Among the entries, find the lines with the string "TileContext" and copy them.

____

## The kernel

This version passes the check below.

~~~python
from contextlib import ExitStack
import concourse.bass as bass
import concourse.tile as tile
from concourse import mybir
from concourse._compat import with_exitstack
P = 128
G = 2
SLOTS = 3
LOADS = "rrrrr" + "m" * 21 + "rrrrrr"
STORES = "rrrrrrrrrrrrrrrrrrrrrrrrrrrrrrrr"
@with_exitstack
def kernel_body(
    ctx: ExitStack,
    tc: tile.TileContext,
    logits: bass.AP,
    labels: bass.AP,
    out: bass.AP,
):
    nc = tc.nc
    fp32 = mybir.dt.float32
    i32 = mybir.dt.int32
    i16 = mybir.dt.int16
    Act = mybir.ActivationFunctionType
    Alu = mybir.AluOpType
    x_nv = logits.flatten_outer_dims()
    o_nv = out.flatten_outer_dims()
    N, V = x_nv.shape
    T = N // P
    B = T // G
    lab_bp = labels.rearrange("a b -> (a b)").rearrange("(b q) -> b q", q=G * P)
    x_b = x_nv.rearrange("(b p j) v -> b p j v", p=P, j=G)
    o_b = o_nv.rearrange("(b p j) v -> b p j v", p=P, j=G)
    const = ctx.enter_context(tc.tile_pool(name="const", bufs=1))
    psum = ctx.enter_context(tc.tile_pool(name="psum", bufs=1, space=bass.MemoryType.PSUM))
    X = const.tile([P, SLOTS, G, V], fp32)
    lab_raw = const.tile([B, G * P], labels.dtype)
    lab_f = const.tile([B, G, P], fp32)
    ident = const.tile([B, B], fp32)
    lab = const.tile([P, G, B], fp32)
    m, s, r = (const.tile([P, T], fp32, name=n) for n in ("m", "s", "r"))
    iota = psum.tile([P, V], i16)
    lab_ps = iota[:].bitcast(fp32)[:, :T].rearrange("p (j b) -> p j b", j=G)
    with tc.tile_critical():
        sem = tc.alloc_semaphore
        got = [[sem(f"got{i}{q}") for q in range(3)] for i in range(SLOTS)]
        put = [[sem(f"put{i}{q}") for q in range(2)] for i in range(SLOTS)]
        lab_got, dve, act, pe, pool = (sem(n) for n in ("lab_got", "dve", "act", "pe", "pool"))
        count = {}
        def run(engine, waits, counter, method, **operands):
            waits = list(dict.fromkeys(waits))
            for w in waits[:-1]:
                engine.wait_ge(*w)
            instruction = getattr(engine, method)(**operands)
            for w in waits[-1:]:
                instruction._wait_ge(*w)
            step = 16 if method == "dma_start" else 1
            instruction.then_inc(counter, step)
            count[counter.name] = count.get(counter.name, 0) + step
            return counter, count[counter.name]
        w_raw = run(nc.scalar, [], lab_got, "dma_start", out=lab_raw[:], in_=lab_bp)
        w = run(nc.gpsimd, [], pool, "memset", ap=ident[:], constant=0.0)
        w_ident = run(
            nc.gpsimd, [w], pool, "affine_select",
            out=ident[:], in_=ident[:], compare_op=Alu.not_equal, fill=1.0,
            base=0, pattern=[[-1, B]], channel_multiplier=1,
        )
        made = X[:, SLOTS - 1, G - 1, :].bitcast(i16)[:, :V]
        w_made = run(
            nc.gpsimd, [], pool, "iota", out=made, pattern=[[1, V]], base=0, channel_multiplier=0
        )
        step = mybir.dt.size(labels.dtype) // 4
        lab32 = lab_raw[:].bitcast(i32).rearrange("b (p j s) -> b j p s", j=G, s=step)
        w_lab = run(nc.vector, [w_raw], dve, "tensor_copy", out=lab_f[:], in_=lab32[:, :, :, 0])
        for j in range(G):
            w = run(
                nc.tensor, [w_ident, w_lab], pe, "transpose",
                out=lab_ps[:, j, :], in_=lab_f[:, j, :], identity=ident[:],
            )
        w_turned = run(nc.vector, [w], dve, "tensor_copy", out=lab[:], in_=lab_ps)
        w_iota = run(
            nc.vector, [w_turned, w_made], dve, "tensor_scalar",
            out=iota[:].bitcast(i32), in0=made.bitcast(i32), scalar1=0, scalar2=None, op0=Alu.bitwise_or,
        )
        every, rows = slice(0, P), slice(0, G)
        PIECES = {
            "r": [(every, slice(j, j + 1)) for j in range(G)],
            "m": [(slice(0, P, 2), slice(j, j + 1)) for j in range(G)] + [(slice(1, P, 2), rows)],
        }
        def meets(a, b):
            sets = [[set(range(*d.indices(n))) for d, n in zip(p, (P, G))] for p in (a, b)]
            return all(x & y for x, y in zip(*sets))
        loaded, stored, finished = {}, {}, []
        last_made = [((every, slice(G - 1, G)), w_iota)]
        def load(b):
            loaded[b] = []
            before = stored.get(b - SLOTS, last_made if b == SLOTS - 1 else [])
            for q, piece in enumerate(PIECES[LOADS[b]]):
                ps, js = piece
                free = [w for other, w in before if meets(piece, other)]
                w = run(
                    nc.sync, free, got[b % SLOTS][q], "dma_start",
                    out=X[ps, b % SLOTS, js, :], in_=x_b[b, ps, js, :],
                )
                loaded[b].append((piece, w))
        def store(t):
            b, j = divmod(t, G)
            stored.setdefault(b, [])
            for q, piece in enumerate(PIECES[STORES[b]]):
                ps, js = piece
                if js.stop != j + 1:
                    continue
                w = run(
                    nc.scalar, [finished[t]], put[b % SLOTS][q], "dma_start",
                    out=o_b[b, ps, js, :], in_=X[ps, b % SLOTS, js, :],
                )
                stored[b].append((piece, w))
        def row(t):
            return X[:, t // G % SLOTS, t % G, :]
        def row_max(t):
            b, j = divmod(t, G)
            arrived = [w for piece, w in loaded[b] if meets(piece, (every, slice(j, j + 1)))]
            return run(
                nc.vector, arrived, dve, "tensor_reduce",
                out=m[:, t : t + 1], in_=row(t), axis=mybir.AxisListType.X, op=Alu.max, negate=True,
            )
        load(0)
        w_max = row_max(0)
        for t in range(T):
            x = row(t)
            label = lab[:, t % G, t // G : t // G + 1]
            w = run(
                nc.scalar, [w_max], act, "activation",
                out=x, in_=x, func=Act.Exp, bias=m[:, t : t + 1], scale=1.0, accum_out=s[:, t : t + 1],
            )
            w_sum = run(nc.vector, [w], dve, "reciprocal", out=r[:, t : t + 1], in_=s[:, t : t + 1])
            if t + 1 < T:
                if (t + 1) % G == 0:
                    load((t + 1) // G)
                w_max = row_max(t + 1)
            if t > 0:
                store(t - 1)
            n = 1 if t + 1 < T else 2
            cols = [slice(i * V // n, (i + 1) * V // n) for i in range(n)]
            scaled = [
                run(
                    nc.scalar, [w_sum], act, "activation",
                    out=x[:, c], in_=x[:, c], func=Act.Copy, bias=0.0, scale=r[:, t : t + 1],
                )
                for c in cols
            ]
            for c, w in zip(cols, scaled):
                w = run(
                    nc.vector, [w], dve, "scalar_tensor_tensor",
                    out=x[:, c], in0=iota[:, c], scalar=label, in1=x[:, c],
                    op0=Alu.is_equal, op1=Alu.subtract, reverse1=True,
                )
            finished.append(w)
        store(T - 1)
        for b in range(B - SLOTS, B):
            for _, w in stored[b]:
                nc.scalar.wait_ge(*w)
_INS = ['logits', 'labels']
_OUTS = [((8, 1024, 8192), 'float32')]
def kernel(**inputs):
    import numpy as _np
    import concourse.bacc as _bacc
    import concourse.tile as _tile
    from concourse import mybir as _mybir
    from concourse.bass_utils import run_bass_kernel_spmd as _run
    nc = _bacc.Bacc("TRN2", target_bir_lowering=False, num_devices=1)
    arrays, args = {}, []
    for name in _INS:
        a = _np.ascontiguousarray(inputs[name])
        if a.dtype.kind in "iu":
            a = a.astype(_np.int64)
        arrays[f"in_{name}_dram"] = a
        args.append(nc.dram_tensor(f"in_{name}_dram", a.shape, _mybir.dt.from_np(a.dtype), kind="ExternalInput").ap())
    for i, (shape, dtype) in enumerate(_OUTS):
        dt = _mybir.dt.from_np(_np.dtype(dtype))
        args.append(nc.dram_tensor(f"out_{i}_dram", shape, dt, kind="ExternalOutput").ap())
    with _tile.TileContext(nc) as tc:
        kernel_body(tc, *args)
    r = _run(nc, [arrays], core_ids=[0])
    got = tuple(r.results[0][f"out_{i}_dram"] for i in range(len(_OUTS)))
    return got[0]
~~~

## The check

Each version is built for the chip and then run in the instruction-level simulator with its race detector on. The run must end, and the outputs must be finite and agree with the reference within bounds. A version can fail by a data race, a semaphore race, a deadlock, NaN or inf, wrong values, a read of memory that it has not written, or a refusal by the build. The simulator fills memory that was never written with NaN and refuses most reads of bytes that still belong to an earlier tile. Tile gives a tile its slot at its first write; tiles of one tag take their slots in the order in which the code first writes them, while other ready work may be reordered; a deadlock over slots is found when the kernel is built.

____

→ Solution to this task:
    tc: tile.TileContext,
    with _tile.TileContext(nc) as tc:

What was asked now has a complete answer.